(Stored data entries)
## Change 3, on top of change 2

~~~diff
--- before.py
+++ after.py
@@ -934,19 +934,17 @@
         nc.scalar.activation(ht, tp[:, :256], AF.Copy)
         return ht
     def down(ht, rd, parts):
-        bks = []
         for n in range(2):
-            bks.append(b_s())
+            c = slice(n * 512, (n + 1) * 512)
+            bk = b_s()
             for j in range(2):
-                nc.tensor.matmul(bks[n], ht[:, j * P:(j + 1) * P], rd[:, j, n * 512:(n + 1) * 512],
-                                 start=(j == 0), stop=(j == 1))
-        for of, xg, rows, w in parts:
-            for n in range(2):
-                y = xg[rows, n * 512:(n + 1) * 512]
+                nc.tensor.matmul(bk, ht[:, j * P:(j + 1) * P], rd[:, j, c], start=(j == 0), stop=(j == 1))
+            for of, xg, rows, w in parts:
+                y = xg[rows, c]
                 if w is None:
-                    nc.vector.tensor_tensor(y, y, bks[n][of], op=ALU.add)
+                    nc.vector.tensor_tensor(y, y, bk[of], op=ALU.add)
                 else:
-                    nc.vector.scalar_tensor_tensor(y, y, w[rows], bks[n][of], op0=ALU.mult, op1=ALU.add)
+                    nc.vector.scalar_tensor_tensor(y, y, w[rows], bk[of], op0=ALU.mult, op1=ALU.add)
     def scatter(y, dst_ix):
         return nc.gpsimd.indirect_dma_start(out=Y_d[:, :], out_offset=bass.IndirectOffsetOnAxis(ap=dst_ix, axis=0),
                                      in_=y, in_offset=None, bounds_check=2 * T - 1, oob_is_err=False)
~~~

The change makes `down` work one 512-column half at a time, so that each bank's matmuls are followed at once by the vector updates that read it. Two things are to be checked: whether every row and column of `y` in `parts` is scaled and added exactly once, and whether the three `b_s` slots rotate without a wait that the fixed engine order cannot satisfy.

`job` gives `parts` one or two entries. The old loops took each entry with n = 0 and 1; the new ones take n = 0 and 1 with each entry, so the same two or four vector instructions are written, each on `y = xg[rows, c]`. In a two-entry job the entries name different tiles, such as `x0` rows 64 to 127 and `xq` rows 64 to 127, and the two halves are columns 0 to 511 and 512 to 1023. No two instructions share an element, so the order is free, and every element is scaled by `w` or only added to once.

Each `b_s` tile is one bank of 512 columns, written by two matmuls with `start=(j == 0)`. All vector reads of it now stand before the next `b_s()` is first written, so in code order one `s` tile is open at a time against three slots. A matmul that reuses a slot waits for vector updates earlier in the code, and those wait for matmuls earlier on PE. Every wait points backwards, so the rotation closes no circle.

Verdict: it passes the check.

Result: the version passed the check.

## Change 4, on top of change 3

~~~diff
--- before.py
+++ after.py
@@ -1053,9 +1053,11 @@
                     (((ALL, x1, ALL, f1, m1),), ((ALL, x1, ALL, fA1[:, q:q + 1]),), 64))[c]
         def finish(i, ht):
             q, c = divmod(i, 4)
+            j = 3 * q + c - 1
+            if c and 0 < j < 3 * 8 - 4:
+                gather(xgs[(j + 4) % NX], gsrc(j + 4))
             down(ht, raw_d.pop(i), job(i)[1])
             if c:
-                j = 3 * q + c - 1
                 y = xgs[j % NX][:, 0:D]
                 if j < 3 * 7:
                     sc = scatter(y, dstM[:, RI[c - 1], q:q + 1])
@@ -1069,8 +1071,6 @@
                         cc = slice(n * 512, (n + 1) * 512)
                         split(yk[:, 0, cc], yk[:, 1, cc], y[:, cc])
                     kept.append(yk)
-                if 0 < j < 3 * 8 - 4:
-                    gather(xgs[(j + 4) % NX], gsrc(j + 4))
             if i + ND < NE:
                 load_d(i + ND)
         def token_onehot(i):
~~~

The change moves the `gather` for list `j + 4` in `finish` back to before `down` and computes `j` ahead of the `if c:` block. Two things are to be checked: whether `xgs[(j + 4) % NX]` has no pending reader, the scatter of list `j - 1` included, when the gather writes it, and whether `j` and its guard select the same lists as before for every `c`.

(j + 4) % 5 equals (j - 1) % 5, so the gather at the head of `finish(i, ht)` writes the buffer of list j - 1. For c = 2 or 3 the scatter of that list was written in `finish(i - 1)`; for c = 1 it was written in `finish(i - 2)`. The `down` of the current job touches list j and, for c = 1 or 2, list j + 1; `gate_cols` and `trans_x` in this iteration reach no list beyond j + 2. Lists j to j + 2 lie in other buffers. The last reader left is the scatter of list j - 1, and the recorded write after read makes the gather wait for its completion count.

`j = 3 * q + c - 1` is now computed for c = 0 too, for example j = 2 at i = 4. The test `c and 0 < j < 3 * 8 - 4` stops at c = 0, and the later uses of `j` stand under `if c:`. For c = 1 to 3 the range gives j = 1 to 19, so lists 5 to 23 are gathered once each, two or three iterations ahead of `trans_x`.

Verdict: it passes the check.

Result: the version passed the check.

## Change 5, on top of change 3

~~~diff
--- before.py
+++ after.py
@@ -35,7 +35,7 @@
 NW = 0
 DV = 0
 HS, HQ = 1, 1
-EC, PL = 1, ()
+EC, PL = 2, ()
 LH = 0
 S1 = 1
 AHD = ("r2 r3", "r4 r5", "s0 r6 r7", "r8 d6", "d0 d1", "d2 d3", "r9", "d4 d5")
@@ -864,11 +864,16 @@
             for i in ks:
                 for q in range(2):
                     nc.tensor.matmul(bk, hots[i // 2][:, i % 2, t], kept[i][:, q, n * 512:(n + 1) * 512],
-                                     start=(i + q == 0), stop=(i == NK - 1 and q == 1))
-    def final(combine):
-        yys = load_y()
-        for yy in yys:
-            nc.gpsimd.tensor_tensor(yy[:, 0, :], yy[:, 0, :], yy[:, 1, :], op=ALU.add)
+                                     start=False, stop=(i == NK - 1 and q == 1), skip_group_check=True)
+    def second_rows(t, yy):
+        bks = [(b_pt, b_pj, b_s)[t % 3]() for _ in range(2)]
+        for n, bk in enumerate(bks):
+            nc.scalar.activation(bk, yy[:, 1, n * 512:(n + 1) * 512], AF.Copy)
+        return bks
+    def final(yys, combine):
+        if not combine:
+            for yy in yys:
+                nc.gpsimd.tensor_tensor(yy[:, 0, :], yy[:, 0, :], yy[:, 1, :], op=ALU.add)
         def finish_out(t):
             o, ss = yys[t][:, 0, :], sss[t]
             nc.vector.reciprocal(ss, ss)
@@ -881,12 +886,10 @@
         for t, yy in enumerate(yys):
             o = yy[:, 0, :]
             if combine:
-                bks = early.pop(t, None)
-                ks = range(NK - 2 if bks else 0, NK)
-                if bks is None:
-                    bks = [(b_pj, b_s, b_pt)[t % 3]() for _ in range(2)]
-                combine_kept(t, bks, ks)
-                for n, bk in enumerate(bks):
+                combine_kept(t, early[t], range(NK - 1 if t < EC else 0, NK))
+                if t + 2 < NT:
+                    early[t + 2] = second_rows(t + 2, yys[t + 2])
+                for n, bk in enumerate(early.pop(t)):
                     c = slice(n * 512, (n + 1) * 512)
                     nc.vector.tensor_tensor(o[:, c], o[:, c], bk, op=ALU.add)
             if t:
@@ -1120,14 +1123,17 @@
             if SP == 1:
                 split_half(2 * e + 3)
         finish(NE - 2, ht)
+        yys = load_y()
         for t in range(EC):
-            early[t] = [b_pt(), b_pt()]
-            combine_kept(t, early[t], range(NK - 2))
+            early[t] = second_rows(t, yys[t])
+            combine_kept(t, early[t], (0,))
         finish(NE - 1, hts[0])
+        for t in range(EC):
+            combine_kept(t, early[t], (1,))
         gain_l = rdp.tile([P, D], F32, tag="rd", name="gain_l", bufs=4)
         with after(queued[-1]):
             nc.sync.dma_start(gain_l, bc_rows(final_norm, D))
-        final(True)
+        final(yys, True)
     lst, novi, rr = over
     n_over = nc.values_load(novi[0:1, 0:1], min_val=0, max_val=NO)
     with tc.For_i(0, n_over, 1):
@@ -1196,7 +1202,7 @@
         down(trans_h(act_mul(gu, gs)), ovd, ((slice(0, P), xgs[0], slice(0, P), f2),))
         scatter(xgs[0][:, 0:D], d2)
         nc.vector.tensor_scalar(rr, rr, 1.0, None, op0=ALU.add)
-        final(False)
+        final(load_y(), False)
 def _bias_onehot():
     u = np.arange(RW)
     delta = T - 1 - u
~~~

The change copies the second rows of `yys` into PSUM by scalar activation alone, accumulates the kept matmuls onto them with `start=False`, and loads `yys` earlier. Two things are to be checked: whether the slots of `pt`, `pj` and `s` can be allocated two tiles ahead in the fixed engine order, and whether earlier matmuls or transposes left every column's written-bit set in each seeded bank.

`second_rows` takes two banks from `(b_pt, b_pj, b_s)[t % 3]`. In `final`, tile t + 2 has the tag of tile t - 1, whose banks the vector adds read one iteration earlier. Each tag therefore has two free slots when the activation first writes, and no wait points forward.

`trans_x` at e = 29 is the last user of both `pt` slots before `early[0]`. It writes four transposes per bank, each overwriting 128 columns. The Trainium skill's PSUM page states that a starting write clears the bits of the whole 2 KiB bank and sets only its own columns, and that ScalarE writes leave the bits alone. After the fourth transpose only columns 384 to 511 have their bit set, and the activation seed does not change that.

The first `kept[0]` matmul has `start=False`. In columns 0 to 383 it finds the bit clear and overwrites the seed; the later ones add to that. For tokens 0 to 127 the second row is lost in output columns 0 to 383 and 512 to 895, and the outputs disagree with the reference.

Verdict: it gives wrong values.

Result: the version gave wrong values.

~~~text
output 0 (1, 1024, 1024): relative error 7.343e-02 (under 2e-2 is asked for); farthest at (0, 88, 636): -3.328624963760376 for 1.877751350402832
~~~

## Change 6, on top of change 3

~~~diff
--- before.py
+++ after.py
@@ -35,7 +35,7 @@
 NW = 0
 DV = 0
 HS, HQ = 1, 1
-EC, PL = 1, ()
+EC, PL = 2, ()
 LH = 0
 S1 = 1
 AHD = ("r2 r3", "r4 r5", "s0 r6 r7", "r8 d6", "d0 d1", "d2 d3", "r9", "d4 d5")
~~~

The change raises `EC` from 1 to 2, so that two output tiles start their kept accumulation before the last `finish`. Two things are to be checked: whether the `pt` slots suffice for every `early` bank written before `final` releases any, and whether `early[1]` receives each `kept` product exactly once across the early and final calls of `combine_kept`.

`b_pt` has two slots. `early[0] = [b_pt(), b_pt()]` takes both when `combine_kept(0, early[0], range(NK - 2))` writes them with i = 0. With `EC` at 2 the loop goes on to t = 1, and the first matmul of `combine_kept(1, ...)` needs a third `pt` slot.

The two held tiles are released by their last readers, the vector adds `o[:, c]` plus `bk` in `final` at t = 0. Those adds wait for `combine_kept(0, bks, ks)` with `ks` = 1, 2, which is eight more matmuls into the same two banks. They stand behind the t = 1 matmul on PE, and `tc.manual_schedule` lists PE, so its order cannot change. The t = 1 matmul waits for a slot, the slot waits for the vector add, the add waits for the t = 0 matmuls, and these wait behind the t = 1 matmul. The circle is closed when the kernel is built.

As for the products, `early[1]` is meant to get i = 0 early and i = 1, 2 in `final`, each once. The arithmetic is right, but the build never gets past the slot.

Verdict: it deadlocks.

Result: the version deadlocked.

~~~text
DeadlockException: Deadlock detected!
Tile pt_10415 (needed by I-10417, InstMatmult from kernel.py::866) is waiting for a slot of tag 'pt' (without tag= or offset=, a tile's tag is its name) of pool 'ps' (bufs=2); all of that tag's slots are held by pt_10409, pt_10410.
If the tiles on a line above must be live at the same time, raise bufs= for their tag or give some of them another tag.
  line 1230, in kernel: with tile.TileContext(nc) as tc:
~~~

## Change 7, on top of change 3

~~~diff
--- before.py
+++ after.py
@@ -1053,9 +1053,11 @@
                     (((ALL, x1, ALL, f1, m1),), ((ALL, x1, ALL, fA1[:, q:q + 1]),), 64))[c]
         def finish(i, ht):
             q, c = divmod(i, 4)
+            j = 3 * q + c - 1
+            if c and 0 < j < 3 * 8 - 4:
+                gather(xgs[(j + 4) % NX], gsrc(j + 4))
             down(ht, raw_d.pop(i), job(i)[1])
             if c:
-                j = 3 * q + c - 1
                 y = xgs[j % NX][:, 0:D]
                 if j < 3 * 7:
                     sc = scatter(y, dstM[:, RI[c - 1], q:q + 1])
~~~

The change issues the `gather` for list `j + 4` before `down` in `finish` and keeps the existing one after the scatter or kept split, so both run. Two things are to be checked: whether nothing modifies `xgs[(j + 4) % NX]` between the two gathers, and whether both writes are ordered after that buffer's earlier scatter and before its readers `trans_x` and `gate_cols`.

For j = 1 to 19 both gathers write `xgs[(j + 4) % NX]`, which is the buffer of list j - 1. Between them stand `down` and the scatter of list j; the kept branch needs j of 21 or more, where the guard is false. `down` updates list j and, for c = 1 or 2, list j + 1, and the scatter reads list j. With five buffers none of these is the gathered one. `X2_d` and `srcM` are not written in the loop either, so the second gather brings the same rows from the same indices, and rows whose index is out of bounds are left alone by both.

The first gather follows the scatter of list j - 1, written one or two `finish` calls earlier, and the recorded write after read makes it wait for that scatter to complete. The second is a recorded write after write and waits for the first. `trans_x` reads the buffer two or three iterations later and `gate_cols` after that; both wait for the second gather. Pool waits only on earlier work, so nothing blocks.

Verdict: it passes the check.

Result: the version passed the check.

EXERCISE REQUIREMENTS
Across the data above, count the lines that include the word "work", and respond with the number alone.

TASK RESPONSE
2